Please return the lines below verbatim, beginning at the one that has "## The reference" and stopping after the one that has "q_blk, blk = args", and add no other lines.

Excerpts from a dataset
________________
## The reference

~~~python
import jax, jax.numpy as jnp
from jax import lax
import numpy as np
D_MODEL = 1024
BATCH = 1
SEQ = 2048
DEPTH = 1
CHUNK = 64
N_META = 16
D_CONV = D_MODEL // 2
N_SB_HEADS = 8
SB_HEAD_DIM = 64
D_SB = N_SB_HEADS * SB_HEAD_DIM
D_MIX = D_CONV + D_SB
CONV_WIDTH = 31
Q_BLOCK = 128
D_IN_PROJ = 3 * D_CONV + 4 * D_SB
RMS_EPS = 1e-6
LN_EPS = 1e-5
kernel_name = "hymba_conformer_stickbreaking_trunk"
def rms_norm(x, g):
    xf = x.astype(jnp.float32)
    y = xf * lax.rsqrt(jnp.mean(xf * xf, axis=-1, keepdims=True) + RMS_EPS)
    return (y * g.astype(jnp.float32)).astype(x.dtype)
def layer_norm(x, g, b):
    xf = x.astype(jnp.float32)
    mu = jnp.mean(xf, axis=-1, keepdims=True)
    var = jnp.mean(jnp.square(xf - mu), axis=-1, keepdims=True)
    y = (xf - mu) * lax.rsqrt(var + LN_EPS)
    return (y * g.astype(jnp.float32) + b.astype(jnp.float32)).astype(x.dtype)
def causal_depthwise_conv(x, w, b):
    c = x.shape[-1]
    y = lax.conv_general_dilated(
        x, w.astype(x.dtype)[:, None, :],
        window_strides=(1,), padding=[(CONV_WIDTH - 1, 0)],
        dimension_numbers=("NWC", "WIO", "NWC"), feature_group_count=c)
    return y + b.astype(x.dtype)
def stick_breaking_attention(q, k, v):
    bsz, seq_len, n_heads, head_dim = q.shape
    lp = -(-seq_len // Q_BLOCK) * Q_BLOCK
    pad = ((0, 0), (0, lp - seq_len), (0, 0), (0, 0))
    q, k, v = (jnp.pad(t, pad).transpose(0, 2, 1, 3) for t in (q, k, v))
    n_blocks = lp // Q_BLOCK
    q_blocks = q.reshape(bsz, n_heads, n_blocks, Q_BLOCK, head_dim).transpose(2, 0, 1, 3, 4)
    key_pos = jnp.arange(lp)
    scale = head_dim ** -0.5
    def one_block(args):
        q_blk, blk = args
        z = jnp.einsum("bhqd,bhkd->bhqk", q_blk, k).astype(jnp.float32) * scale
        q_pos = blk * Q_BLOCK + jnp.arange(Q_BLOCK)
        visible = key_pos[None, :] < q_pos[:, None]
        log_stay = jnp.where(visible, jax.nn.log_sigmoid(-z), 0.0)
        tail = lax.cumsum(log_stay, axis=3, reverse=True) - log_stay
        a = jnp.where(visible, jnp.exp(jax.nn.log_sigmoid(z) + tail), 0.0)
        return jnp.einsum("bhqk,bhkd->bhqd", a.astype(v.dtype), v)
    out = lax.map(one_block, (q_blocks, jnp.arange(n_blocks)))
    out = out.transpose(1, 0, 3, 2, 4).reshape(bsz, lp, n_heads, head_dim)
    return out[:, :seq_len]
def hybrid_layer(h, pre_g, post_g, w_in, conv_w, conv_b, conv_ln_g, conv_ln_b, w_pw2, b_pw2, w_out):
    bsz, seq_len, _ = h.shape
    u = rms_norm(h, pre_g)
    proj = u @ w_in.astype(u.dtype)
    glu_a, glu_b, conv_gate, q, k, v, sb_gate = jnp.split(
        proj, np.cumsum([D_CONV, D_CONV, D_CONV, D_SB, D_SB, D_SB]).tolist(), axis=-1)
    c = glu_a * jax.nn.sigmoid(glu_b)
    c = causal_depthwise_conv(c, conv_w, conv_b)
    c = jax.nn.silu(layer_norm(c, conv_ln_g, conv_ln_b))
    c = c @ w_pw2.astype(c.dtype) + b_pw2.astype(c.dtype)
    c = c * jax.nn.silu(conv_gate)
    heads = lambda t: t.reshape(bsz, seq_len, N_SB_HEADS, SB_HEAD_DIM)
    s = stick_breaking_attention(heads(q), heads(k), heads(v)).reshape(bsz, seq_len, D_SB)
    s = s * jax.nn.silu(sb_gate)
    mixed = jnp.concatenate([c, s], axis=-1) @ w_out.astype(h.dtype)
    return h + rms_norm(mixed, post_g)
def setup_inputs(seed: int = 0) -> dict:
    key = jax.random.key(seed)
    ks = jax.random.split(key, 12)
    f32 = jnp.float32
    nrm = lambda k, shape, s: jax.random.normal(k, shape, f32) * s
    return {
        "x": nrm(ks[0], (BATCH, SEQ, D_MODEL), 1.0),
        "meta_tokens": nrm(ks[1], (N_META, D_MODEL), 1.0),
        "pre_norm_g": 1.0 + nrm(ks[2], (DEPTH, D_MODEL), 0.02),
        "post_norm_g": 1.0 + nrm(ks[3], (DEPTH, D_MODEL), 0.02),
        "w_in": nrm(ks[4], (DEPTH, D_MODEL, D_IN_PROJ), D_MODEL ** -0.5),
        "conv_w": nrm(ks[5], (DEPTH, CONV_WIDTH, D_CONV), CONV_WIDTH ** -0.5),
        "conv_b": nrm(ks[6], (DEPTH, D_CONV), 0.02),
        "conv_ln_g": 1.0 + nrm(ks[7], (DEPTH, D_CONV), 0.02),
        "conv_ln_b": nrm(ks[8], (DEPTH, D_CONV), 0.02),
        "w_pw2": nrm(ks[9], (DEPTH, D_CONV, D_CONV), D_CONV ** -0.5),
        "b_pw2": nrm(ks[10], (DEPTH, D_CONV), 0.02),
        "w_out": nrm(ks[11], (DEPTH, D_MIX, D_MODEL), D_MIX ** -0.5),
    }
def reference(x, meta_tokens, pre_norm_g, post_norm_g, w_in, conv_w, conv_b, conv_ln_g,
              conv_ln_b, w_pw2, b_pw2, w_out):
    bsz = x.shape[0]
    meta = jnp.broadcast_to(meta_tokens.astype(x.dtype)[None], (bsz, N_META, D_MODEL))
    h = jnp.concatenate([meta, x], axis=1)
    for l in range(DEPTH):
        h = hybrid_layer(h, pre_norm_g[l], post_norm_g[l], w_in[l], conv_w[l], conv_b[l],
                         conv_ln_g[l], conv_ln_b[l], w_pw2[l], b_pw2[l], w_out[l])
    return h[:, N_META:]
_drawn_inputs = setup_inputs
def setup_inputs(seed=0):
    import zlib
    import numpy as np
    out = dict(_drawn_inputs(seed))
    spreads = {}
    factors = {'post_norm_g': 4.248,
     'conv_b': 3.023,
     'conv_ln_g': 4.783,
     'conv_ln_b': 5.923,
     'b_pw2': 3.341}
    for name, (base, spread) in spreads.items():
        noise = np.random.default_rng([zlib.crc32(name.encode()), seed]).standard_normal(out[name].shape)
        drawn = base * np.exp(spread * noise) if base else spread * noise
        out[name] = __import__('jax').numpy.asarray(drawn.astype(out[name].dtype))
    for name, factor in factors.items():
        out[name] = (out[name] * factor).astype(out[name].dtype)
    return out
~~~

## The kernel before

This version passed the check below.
________________
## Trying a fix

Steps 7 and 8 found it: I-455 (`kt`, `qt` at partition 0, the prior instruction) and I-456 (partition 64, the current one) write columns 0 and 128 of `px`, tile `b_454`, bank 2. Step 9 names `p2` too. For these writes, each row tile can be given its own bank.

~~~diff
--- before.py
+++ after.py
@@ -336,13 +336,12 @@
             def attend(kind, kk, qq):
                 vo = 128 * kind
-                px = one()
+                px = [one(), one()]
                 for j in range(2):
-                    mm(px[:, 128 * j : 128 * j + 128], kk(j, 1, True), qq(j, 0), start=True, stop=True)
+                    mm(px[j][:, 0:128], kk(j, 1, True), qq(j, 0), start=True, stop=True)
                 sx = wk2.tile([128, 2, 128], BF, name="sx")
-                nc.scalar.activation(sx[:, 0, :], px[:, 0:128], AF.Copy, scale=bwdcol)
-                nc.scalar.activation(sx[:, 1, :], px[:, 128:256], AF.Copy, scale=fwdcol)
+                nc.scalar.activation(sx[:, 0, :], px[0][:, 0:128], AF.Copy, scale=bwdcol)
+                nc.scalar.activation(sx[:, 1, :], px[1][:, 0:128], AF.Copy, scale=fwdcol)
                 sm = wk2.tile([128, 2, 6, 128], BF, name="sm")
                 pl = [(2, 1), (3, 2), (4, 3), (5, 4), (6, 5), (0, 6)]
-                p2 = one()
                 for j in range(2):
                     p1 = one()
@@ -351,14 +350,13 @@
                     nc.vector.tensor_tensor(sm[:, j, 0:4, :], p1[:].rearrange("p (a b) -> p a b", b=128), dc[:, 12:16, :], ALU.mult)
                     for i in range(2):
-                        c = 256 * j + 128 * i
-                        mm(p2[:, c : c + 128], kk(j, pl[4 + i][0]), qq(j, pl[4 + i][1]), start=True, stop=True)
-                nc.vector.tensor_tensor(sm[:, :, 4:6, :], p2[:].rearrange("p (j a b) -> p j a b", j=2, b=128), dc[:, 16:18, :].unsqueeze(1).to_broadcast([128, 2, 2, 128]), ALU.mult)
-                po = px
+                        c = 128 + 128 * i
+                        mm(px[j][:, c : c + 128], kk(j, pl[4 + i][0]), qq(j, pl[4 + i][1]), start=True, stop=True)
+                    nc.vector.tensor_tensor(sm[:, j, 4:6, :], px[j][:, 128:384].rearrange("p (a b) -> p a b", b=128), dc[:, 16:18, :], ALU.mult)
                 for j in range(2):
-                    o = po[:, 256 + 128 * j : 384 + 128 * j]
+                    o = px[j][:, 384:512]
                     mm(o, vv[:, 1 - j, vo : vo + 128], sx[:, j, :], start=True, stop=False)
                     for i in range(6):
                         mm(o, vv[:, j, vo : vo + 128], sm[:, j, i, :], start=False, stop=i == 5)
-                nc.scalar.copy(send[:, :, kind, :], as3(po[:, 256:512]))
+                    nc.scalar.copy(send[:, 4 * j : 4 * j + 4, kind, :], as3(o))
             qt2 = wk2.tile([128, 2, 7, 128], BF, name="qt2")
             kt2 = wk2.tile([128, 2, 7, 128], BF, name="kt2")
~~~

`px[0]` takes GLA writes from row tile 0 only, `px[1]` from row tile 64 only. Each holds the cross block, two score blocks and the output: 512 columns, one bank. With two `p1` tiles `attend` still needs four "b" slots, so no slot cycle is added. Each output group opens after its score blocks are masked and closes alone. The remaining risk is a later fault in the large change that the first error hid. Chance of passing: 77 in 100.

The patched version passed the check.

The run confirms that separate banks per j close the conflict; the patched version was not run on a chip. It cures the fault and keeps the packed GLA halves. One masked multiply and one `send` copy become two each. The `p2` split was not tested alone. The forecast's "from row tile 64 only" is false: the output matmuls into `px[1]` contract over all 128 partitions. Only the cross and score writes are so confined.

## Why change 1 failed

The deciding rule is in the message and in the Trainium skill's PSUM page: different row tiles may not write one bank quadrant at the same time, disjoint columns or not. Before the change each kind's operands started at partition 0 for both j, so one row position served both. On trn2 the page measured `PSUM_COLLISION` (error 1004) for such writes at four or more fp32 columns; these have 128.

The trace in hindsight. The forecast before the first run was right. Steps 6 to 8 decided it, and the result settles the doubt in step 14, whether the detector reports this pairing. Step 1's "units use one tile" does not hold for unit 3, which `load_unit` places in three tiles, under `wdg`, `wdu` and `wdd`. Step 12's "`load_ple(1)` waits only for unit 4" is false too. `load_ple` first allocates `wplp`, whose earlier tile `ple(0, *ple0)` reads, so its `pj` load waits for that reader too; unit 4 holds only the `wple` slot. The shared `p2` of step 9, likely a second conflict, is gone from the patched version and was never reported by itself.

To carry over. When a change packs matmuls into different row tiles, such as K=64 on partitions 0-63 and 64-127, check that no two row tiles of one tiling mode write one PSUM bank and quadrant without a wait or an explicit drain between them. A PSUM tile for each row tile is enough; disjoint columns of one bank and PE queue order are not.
________________
> _Output_
## The reference

~~~python
import jax, jax.numpy as jnp
from jax import lax
import numpy as np
D_MODEL = 1024
BATCH = 1
SEQ = 2048
DEPTH = 1
CHUNK = 64
N_META = 16
D_CONV = D_MODEL // 2
N_SB_HEADS = 8
SB_HEAD_DIM = 64
D_SB = N_SB_HEADS * SB_HEAD_DIM
D_MIX = D_CONV + D_SB
CONV_WIDTH = 31
Q_BLOCK = 128
D_IN_PROJ = 3 * D_CONV + 4 * D_SB
RMS_EPS = 1e-6
LN_EPS = 1e-5
kernel_name = "hymba_conformer_stickbreaking_trunk"
def rms_norm(x, g):
    xf = x.astype(jnp.float32)
    y = xf * lax.rsqrt(jnp.mean(xf * xf, axis=-1, keepdims=True) + RMS_EPS)
    return (y * g.astype(jnp.float32)).astype(x.dtype)
def layer_norm(x, g, b):
    xf = x.astype(jnp.float32)
    mu = jnp.mean(xf, axis=-1, keepdims=True)
    var = jnp.mean(jnp.square(xf - mu), axis=-1, keepdims=True)
    y = (xf - mu) * lax.rsqrt(var + LN_EPS)
    return (y * g.astype(jnp.float32) + b.astype(jnp.float32)).astype(x.dtype)
def causal_depthwise_conv(x, w, b):
    c = x.shape[-1]
    y = lax.conv_general_dilated(
        x, w.astype(x.dtype)[:, None, :],
        window_strides=(1,), padding=[(CONV_WIDTH - 1, 0)],
        dimension_numbers=("NWC", "WIO", "NWC"), feature_group_count=c)
    return y + b.astype(x.dtype)
def stick_breaking_attention(q, k, v):
    bsz, seq_len, n_heads, head_dim = q.shape
    lp = -(-seq_len // Q_BLOCK) * Q_BLOCK
    pad = ((0, 0), (0, lp - seq_len), (0, 0), (0, 0))
    q, k, v = (jnp.pad(t, pad).transpose(0, 2, 1, 3) for t in (q, k, v))
    n_blocks = lp // Q_BLOCK
    q_blocks = q.reshape(bsz, n_heads, n_blocks, Q_BLOCK, head_dim).transpose(2, 0, 1, 3, 4)
    key_pos = jnp.arange(lp)
    scale = head_dim ** -0.5
    def one_block(args):
        q_blk, blk = args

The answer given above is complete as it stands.